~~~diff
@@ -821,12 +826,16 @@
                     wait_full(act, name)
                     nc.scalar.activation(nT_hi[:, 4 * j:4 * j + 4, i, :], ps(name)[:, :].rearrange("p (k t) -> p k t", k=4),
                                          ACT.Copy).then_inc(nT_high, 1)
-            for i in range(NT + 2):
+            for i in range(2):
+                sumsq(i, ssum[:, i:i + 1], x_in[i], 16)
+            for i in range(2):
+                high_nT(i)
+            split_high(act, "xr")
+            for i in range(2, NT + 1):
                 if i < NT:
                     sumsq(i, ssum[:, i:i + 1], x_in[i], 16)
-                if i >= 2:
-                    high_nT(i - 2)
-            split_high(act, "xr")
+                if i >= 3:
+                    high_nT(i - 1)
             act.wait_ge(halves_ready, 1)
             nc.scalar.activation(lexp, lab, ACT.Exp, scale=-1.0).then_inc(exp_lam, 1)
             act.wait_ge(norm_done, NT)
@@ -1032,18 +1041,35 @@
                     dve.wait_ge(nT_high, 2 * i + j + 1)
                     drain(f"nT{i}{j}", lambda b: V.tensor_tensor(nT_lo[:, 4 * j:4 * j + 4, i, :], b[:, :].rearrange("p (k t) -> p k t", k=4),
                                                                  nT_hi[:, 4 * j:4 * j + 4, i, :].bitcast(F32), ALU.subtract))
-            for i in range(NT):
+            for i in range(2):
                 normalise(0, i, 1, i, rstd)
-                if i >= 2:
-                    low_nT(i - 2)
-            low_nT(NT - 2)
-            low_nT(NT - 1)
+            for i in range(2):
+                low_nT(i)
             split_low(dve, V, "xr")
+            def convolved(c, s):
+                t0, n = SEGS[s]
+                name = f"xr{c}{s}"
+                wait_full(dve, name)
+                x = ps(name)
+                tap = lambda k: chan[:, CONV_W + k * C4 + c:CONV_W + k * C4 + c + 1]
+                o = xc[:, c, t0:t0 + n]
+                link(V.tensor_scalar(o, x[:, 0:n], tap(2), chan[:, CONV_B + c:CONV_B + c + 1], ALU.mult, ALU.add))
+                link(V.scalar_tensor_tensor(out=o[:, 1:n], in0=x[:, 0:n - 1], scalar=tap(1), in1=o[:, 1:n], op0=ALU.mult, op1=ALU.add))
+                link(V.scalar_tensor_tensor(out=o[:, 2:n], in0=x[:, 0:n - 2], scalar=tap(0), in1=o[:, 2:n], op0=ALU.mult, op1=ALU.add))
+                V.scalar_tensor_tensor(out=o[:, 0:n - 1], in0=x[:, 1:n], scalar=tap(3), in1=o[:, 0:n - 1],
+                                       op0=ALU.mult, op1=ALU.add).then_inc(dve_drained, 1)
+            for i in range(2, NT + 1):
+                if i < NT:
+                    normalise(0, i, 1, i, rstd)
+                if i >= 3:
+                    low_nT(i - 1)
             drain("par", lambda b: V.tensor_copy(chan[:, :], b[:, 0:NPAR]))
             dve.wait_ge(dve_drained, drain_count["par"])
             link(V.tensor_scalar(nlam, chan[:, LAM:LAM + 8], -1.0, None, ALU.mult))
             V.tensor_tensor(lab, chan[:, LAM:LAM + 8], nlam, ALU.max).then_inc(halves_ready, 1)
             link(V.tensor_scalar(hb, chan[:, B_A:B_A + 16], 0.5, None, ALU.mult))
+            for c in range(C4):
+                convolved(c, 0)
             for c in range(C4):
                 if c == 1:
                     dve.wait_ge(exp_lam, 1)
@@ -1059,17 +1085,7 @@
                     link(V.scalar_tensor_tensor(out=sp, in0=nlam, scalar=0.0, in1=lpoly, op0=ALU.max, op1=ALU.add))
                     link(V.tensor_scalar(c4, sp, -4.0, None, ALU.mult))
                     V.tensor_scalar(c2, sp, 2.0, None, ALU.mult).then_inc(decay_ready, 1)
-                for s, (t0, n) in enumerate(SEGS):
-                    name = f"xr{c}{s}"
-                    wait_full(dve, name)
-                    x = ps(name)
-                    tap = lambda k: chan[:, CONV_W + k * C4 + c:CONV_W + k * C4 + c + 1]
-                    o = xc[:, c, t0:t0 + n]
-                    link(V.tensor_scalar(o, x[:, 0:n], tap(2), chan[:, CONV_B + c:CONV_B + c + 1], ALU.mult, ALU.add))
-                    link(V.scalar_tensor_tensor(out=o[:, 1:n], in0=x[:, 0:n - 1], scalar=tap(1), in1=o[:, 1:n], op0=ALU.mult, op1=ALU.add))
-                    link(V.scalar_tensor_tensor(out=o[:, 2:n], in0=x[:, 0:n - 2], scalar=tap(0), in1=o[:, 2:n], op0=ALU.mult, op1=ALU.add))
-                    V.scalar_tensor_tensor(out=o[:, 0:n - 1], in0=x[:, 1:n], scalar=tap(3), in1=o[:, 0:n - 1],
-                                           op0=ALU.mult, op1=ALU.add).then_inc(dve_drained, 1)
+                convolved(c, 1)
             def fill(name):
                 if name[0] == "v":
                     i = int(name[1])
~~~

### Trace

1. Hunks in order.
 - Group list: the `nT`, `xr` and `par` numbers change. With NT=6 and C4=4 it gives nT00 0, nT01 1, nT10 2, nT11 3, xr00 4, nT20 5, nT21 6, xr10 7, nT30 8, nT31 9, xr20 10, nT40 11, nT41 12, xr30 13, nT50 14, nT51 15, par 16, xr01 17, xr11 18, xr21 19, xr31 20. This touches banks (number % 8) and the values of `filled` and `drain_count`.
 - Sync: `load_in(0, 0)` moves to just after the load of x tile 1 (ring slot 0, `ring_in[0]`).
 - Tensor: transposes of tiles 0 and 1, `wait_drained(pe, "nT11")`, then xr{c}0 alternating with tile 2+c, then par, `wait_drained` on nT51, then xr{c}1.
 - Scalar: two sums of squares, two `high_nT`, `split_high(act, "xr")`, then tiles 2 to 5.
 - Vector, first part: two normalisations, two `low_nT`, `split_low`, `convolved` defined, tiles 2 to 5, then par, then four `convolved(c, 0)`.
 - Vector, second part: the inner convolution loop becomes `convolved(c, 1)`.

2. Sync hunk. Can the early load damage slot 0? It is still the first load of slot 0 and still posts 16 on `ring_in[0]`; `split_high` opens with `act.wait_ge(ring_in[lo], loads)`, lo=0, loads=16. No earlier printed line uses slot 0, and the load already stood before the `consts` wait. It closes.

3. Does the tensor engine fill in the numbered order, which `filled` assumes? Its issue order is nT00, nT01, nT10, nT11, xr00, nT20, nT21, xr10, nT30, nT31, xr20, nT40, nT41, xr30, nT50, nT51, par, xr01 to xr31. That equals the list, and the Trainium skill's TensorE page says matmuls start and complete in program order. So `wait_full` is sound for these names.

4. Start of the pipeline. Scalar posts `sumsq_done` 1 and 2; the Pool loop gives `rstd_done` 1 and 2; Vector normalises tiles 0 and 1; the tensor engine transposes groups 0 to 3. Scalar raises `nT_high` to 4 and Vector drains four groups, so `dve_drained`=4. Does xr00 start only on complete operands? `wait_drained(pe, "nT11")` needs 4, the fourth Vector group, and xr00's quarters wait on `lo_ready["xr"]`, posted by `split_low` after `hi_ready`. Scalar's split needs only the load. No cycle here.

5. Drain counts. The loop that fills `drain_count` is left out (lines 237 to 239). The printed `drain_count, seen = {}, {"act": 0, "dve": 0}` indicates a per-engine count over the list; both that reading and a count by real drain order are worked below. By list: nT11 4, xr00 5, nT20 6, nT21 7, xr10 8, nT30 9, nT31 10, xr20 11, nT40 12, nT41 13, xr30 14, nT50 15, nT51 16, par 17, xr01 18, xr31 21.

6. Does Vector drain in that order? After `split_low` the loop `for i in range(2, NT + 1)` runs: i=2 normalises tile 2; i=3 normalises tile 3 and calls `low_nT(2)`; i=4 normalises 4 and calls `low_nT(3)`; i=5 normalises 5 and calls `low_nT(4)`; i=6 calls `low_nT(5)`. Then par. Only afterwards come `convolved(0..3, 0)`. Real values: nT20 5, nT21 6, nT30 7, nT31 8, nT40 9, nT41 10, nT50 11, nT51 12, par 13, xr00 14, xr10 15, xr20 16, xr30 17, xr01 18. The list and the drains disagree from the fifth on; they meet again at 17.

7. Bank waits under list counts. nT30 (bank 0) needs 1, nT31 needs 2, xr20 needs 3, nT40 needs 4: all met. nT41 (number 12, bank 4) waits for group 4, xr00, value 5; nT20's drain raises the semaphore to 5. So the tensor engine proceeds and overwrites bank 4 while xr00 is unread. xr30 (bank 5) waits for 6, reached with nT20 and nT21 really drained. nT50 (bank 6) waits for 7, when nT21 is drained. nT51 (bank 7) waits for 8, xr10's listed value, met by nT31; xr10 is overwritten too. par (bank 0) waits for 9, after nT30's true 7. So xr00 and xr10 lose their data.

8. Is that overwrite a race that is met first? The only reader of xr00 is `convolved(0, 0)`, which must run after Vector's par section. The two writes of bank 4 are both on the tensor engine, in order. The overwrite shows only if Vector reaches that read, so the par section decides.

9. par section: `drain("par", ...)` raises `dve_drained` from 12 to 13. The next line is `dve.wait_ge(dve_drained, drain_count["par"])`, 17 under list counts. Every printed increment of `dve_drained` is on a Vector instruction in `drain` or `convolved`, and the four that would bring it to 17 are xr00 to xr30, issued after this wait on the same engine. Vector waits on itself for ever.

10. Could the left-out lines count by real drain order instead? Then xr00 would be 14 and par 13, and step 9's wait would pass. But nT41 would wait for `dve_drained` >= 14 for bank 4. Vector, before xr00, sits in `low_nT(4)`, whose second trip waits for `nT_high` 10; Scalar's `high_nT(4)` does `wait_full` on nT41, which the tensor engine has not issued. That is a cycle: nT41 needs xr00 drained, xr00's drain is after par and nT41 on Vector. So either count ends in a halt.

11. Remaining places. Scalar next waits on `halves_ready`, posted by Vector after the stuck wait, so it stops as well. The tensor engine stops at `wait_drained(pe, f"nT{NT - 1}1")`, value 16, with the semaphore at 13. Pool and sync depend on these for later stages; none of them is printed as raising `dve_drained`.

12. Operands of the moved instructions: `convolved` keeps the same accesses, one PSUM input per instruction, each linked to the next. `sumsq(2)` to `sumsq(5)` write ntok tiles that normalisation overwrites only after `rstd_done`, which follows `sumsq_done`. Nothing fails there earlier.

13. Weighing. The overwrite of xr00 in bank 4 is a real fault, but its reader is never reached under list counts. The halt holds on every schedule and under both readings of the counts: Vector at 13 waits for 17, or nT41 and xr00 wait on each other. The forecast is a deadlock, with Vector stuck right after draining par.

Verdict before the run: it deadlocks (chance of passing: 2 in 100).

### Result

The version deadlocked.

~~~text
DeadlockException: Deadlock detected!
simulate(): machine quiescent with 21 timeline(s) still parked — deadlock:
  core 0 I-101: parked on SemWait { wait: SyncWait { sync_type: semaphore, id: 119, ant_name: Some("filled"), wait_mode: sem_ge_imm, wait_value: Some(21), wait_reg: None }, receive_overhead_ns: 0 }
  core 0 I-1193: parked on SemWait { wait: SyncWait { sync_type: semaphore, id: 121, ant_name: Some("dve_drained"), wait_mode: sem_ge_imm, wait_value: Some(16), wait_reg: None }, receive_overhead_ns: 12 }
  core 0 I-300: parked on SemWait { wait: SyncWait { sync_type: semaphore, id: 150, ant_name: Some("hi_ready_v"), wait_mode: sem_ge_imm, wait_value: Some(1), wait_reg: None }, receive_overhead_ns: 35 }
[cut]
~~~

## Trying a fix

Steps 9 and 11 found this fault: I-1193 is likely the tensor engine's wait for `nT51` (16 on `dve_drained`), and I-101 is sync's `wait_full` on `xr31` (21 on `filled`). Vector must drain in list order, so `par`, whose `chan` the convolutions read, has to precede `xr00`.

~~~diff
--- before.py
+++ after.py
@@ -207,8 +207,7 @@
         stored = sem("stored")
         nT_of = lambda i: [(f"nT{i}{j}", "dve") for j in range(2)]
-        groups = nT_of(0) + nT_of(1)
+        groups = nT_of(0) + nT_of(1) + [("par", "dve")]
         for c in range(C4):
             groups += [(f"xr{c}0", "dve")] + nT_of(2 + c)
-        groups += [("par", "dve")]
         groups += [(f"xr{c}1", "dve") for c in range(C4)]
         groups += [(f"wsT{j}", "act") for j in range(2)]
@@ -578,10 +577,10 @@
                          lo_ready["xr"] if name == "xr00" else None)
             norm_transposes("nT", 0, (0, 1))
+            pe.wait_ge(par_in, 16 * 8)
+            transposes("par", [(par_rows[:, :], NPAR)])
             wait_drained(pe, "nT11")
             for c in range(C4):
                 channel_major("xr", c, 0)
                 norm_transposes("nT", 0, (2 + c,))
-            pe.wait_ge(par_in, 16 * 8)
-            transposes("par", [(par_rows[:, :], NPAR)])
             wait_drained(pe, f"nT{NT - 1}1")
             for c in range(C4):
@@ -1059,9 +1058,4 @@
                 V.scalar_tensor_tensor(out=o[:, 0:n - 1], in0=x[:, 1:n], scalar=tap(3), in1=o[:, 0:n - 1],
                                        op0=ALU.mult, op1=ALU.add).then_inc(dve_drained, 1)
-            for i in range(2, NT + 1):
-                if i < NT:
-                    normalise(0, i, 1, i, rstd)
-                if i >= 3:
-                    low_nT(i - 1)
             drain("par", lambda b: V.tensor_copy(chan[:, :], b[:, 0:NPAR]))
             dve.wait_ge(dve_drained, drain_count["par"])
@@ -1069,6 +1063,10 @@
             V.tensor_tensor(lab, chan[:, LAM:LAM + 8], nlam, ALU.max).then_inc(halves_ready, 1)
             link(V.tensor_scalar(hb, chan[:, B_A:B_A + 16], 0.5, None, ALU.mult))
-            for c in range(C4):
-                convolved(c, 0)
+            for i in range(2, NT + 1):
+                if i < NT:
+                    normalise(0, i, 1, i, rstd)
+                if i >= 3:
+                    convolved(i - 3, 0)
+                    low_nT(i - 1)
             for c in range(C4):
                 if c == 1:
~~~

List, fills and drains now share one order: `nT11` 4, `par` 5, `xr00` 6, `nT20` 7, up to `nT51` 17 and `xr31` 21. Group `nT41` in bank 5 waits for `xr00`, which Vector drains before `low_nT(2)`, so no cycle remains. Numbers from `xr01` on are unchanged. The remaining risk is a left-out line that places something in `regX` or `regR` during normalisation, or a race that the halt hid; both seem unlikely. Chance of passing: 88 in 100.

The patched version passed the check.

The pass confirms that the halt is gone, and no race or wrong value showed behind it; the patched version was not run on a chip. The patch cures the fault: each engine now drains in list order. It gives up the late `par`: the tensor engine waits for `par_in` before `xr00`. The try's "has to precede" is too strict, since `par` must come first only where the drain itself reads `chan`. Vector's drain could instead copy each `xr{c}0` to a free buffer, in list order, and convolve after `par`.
........
## Required action
Select all lines in the listing above where the word "needs" appears, and show them.

## Task answer
4. Start of the pipeline. Scalar posts `sumsq_done` 1 and 2; the Pool loop gives `rstd_done` 1 and 2; Vector normalises tiles 0 and 1; the tensor engine transposes groups 0 to 3. Scalar raises `nT_high` to 4 and Vector drains four groups, so `dve_drained`=4. Does xr00 start only on complete operands? `wait_drained(pe, "nT11")` needs 4, the fourth Vector group, and xr00's quarters wait on `lo_ready["xr"]`, posted by `split_low` after `hi_ready`. Scalar's split needs only the load. No cycle here.
7. Bank waits under list counts. nT30 (bank 0) needs 1, nT31 needs 2, xr20 needs 3, nT40 needs 4: all met. nT41 (number 12, bank 4) waits for group 4, xr00, value 5; nT20's drain raises the semaphore to 5. So the tensor engine proceeds and overwrites bank 4 while xr00 is unread. xr30 (bank 5) waits for 6, reached with nT20 and nT21 really drained. nT50 (bank 6) waits for 7, when nT21 is drained. nT51 (bank 7) waits for 8, xr10's listed value, met by nT31; xr10 is overwritten too. par (bank 0) waits for 9, after nT30's true 7. So xr00 and xr10 lose their data.
10. Could the left-out lines count by real drain order instead? Then xr00 would be 14 and par 13, and step 9's wait would pass. But nT41 would wait for `dve_drained` >= 14 for bank 4. Vector, before xr00, sits in `low_nT(4)`, whose second trip waits for `nT_high` 10; Scalar's `high_nT(4)` does `wait_full` on nT41, which the tensor engine has not issued. That is a cycle: nT41 needs xr00 drained, xr00's drain is after par and nT41 on Vector. So either count ends in a halt.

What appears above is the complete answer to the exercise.